* [DIRECTIONS]: Find each line of the entries with the string "range", please, and copy it.

Records from a data collection:
|---|

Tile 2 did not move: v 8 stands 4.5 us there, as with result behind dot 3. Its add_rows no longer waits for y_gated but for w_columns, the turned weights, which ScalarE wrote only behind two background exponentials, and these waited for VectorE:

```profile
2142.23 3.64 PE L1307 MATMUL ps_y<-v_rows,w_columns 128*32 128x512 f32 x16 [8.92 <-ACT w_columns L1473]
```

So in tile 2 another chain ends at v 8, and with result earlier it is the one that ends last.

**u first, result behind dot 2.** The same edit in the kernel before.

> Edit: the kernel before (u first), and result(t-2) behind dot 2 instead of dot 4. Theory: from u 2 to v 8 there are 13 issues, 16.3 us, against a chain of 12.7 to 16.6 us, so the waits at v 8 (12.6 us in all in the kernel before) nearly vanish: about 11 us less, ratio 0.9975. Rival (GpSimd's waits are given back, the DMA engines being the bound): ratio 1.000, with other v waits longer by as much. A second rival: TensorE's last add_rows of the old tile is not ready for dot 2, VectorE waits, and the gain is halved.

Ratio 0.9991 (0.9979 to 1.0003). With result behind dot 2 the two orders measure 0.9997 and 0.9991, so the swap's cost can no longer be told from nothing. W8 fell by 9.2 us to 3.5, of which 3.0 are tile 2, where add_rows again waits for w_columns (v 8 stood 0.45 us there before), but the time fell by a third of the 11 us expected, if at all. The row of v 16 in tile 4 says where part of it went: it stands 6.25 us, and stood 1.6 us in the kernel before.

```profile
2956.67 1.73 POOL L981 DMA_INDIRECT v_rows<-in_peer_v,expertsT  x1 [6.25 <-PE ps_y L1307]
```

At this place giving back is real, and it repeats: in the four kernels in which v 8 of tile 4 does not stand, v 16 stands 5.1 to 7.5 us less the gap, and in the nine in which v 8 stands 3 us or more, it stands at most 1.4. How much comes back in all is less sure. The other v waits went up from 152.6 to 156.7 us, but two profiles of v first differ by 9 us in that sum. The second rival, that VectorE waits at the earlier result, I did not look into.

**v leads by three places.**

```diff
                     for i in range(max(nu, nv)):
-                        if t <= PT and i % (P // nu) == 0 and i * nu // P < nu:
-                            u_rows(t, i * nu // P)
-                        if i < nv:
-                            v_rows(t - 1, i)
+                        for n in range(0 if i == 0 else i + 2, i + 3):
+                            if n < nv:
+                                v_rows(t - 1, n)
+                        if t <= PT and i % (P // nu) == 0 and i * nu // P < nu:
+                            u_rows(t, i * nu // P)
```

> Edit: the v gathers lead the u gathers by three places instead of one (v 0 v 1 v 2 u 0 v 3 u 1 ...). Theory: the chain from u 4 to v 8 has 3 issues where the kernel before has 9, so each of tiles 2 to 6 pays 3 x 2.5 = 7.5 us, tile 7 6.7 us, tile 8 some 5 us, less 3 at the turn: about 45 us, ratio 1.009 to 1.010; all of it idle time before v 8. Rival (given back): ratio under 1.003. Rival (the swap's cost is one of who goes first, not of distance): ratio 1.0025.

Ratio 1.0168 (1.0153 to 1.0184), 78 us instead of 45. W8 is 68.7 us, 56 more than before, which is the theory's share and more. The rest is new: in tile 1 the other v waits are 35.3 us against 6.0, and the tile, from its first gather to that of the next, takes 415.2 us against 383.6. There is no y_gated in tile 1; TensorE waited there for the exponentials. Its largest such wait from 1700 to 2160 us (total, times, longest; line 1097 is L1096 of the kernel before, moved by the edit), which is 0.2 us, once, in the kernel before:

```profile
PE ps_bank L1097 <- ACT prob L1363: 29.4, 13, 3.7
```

|---|

* [REPLY]:
                     for i in range(max(nu, nv)):
+                        for n in range(0 if i == 0 else i + 2, i + 3):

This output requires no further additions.